Entries taken from a collection -
• • • • • • •
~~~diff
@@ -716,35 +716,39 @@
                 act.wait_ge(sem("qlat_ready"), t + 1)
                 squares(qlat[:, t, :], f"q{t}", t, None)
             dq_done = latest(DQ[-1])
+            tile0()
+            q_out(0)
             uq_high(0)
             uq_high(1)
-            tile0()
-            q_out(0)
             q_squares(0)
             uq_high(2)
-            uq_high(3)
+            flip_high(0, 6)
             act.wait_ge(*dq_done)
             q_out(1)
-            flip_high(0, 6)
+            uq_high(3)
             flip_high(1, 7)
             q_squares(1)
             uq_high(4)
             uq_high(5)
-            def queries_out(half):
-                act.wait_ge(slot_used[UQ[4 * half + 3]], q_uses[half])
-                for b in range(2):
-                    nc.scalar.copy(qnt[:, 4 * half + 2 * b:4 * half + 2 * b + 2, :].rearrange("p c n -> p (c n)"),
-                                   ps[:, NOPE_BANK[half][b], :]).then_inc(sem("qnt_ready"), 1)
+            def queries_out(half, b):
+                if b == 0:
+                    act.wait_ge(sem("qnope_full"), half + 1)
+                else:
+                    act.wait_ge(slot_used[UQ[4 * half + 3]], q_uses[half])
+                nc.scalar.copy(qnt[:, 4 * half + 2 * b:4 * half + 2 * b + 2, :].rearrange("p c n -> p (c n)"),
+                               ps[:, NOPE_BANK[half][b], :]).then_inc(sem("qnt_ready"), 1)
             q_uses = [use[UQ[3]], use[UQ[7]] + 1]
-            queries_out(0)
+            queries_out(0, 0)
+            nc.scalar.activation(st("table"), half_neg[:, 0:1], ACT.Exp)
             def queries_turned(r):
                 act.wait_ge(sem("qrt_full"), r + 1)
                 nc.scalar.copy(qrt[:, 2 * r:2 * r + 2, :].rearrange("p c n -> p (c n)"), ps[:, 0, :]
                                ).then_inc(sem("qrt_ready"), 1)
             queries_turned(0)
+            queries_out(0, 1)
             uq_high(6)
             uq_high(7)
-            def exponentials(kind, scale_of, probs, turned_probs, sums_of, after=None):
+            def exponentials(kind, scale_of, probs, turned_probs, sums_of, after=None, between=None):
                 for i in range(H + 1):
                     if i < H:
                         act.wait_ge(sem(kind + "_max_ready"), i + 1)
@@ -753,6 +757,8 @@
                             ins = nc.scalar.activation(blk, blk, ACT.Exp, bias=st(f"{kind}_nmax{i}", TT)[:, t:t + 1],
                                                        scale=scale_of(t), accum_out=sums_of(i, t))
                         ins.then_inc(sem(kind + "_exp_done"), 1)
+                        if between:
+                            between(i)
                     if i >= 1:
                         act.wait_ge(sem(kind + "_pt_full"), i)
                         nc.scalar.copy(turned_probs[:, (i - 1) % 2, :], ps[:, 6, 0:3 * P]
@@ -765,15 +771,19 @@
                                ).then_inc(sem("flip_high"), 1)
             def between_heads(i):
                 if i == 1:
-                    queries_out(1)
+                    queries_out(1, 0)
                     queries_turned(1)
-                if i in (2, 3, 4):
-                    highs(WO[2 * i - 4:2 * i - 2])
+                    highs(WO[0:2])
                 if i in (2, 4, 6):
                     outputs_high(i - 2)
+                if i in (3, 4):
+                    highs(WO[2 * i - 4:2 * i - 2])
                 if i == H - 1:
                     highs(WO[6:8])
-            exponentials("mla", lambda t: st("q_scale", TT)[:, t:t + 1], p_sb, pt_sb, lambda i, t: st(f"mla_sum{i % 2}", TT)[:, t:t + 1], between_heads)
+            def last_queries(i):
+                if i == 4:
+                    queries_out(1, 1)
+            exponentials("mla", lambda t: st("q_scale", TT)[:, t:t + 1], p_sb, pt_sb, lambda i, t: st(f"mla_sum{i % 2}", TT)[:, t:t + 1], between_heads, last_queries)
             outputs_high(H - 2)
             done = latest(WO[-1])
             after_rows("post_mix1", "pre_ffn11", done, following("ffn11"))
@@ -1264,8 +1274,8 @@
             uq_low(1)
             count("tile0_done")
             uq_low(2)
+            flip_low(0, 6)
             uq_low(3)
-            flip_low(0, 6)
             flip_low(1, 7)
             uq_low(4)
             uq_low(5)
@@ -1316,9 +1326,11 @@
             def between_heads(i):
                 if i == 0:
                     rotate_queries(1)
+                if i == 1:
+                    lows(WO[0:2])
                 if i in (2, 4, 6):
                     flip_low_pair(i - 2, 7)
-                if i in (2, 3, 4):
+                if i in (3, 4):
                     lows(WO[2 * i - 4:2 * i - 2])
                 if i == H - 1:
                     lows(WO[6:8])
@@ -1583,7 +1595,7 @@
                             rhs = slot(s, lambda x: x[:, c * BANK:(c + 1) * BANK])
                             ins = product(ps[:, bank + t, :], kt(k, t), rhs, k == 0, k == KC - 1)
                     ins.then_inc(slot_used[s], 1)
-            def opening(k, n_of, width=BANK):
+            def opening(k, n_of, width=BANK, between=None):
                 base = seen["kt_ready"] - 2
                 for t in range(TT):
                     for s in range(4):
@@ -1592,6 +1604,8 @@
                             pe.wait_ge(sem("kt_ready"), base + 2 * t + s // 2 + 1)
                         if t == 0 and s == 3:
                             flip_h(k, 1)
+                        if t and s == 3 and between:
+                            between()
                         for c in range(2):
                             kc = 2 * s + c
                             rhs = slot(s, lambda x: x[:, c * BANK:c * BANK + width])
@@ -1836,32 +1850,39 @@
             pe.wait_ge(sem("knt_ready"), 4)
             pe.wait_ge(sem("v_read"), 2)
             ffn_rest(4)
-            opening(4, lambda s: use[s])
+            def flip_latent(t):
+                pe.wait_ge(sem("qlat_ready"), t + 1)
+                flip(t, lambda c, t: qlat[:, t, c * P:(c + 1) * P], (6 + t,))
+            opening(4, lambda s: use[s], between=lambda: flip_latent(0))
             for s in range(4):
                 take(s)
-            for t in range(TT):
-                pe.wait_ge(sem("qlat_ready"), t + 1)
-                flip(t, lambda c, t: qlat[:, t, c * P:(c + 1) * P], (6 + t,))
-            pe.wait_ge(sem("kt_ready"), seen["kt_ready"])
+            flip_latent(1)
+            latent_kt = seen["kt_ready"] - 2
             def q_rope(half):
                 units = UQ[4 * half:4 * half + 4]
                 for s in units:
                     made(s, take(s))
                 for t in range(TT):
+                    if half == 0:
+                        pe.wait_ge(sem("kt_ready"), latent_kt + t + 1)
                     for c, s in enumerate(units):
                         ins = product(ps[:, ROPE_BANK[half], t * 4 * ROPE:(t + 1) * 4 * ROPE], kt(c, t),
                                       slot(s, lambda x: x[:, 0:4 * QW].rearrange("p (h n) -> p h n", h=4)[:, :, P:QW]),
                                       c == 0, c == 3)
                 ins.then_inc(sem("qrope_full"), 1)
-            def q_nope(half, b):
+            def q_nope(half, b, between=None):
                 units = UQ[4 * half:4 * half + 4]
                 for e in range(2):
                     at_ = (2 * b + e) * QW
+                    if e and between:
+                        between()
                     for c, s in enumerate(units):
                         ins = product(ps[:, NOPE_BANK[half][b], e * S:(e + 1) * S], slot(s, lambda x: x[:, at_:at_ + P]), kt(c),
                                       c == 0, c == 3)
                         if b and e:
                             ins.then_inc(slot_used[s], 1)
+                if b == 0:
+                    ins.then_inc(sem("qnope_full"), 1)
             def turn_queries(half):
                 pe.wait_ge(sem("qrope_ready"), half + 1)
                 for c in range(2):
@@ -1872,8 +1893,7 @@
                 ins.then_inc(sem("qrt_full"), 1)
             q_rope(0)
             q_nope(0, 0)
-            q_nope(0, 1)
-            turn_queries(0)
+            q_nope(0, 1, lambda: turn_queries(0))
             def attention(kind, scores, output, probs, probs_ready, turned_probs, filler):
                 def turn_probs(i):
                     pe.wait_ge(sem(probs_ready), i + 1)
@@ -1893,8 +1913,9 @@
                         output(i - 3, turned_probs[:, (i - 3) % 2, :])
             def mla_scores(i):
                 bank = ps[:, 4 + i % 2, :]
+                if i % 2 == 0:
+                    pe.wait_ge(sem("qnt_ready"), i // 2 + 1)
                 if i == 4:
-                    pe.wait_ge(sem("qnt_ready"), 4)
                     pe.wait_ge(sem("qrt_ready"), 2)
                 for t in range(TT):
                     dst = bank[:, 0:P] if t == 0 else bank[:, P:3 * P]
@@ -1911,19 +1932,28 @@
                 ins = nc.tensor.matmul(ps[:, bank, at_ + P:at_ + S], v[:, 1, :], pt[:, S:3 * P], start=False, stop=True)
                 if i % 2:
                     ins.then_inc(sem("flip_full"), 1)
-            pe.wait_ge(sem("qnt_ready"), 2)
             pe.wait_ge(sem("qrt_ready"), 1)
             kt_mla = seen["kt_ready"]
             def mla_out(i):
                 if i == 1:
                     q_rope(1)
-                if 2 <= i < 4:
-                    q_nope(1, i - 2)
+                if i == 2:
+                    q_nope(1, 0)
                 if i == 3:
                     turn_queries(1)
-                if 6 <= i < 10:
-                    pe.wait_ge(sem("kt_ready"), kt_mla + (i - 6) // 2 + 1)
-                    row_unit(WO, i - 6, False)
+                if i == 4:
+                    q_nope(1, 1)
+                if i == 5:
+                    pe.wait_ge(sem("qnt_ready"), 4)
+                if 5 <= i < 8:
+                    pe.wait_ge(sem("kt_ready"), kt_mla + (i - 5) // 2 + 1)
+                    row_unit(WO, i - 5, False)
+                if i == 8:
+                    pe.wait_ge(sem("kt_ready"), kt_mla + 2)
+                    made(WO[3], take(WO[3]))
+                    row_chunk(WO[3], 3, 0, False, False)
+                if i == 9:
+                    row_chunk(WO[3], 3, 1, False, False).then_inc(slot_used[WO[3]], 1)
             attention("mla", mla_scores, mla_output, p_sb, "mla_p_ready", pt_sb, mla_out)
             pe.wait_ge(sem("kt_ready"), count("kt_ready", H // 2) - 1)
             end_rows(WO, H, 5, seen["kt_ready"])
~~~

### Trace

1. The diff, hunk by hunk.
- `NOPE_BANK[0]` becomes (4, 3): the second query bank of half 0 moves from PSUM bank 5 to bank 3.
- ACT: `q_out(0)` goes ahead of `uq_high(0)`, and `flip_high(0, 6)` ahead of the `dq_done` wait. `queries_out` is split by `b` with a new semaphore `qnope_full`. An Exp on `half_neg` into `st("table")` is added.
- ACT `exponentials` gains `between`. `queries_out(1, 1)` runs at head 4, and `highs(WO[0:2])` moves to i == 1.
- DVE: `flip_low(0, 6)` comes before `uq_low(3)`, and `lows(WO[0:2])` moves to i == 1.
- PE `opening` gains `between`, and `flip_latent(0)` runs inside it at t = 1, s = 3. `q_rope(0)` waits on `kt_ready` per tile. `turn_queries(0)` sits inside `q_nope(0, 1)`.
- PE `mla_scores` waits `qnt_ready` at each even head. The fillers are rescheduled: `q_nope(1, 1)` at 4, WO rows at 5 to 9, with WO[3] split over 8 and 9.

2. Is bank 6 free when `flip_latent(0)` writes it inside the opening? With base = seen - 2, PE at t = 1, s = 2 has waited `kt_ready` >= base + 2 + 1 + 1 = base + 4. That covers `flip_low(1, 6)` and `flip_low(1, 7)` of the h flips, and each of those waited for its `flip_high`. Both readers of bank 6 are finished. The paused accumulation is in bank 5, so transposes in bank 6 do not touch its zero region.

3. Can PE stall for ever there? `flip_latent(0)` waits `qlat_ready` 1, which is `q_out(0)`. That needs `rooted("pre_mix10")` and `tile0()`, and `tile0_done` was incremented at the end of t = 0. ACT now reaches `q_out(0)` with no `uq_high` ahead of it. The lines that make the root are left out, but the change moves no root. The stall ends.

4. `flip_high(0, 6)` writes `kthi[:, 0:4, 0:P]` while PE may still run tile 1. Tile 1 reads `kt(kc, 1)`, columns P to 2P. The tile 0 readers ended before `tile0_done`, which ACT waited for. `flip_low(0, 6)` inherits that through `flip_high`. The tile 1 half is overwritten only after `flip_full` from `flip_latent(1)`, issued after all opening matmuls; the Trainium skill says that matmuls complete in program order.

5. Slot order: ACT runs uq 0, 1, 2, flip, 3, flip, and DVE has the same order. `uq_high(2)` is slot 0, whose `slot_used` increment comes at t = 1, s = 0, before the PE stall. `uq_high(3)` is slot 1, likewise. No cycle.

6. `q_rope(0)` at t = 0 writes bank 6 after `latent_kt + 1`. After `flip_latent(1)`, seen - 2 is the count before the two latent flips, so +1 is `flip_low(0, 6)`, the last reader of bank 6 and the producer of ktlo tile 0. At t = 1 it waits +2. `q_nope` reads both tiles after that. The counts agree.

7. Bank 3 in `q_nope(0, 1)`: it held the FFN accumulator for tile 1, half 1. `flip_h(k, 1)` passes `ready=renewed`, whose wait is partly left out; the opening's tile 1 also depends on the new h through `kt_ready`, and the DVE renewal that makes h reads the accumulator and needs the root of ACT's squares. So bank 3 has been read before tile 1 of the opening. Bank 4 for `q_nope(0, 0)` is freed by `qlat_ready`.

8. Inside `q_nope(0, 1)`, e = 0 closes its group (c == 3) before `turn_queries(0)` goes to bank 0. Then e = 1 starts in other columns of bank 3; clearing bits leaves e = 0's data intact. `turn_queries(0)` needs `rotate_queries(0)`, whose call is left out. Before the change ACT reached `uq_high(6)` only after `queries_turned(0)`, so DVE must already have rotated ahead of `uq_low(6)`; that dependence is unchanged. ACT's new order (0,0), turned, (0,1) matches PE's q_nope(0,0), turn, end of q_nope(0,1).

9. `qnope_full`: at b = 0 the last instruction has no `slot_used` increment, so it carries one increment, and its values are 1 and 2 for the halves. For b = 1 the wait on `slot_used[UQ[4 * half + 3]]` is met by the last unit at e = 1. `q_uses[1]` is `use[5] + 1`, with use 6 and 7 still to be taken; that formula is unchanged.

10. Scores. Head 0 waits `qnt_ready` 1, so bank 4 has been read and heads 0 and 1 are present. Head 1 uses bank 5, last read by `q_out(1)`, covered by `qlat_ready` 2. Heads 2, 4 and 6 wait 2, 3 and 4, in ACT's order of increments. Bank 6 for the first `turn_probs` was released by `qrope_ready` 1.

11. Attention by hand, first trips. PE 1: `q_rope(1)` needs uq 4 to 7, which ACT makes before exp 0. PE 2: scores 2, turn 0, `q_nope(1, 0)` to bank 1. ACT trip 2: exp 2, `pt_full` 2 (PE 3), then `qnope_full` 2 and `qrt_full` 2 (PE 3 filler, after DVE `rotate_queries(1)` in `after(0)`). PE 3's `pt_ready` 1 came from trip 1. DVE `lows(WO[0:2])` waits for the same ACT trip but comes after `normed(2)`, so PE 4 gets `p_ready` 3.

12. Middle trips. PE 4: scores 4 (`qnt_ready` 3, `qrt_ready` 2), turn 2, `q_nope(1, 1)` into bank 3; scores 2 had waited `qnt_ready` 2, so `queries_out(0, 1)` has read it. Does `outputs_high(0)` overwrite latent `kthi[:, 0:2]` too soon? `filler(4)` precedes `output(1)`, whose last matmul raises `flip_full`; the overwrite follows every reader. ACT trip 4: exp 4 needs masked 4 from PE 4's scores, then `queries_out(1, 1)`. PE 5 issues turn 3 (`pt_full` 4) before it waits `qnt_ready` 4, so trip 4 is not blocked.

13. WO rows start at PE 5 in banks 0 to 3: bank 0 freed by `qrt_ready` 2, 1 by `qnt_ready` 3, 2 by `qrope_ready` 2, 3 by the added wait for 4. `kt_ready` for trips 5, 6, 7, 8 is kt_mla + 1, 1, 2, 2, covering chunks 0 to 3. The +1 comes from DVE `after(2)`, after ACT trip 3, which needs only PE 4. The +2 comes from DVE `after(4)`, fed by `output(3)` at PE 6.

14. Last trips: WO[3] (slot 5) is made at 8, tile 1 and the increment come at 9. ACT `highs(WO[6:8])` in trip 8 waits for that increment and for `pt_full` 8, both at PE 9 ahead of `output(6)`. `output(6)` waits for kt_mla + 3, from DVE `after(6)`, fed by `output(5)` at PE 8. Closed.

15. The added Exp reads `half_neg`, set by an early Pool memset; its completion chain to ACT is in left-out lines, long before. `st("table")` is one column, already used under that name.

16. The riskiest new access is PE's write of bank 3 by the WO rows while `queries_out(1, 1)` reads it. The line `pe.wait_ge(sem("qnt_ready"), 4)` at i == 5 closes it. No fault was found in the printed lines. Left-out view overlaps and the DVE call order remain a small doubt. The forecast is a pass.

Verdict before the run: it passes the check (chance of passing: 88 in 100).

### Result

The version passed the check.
• • • • • • •
Task -
Take the records above and return, word for word, only the lines that fall from the line with "12. Middle trips." to the line with "13. WO rows", both of them included.

Answer area -
12. Middle trips. PE 4: scores 4 (`qnt_ready` 3, `qrt_ready` 2), turn 2, `q_nope(1, 1)` into bank 3; scores 2 had waited `qnt_ready` 2, so `queries_out(0, 1)` has read it. Does `outputs_high(0)` overwrite latent `kthi[:, 0:2]` too soon? `filler(4)` precedes `output(1)`, whose last matmul raises `flip_full`; the overwrite follows every reader. ACT trip 4: exp 4 needs masked 4 from PE 4's scores, then `queries_out(1, 1)`. PE 5 issues turn 3 (`pt_full` 4) before it waits `qnt_ready` 4, so trip 4 is not blocked.

13. WO rows start at PE 5 in banks 0 to 3: bank 0 freed by `qrt_ready` 2, 1 by `qnt_ready` 3, 2 by `qrope_ready` 2, 3 by the added wait for 4. `kt_ready` for trips 5, 6, 7, 8 is kt_mla + 1, 1, 2, 2, covering chunks 0 to 3. The +1 comes from DVE `after(2)`, after ACT trip 3, which needs only PE 4. The +2 comes from DVE `after(4)`, fed by `output(3)` at PE 6.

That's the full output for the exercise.